§ Try it
Which of the lines below include the word "dtype"? Pull each one out.

§ Extracted information

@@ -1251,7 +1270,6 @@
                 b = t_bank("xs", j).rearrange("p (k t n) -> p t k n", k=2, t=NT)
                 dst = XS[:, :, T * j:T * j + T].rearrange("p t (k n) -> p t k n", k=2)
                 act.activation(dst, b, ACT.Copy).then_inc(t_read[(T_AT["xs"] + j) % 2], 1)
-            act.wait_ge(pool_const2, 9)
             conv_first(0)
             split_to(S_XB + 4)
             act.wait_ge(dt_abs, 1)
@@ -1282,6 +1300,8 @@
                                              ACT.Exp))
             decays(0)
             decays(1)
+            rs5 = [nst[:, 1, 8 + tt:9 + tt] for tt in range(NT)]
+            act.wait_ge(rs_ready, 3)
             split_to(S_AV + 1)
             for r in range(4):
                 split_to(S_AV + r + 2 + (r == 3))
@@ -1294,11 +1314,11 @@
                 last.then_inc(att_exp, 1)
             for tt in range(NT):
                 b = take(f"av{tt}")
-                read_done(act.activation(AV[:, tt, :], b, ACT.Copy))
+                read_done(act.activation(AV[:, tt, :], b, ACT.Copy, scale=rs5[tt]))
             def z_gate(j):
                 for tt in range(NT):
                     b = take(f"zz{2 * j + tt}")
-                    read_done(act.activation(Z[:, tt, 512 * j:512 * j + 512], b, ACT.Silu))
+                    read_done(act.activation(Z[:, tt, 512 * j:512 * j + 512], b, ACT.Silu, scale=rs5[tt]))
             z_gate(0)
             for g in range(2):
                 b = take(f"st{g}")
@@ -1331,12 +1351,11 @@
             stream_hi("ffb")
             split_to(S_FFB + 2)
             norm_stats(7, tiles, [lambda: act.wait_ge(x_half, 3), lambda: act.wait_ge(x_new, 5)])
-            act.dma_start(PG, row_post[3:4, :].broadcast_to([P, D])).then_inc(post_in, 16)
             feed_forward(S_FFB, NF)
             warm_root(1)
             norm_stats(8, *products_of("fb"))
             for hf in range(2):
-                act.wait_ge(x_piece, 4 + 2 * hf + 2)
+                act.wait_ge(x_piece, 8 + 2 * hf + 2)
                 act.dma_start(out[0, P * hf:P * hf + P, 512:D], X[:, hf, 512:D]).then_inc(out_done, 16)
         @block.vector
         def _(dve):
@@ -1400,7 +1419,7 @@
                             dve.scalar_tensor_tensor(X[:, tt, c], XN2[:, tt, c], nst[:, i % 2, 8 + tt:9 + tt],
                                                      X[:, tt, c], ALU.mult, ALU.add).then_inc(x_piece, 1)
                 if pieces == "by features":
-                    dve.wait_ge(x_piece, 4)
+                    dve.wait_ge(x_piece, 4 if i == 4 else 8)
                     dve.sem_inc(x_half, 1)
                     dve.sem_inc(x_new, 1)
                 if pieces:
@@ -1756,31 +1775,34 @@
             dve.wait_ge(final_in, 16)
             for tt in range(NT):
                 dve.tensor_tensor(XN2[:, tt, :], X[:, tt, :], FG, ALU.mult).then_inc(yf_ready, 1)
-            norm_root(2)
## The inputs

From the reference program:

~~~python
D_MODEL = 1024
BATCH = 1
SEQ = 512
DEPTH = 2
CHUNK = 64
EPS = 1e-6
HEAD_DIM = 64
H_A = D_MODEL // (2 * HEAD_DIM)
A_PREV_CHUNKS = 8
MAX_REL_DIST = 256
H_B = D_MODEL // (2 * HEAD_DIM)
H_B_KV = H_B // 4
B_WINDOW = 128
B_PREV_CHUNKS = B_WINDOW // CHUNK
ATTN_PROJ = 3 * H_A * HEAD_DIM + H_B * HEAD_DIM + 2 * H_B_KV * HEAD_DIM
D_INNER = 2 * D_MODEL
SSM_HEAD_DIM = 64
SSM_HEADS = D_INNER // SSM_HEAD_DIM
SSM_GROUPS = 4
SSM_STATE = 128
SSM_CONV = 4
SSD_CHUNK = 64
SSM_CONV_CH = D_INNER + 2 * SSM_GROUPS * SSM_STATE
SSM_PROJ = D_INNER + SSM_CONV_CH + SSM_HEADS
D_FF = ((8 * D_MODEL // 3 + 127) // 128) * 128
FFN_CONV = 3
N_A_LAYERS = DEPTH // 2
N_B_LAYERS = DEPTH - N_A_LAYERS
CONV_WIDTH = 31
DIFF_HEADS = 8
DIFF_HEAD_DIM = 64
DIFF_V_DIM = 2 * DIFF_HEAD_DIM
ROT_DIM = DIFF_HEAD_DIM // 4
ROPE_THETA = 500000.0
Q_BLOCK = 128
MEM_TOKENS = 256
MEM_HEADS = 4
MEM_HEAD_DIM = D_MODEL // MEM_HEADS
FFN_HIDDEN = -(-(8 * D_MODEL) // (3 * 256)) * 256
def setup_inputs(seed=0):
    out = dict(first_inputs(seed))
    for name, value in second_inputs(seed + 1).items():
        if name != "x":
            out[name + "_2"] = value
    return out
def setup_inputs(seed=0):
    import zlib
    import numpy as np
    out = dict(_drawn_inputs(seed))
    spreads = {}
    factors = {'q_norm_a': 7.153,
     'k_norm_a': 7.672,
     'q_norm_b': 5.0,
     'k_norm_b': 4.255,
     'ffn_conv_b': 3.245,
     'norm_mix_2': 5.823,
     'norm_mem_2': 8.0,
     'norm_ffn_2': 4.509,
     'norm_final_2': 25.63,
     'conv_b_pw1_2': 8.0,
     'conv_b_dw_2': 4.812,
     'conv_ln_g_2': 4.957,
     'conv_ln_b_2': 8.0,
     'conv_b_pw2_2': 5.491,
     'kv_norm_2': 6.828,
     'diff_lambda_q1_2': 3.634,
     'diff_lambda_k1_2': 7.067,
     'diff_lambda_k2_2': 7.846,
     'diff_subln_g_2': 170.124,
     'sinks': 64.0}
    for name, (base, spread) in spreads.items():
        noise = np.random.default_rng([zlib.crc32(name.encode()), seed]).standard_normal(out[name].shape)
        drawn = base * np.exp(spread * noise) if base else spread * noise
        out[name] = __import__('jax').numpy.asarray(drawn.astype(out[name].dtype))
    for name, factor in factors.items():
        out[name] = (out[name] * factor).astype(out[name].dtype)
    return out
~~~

§ Output
        out[name] = __import__('jax').numpy.asarray(drawn.astype(out[name].dtype))
        out[name] = (out[name] * factor).astype(out[name].dtype)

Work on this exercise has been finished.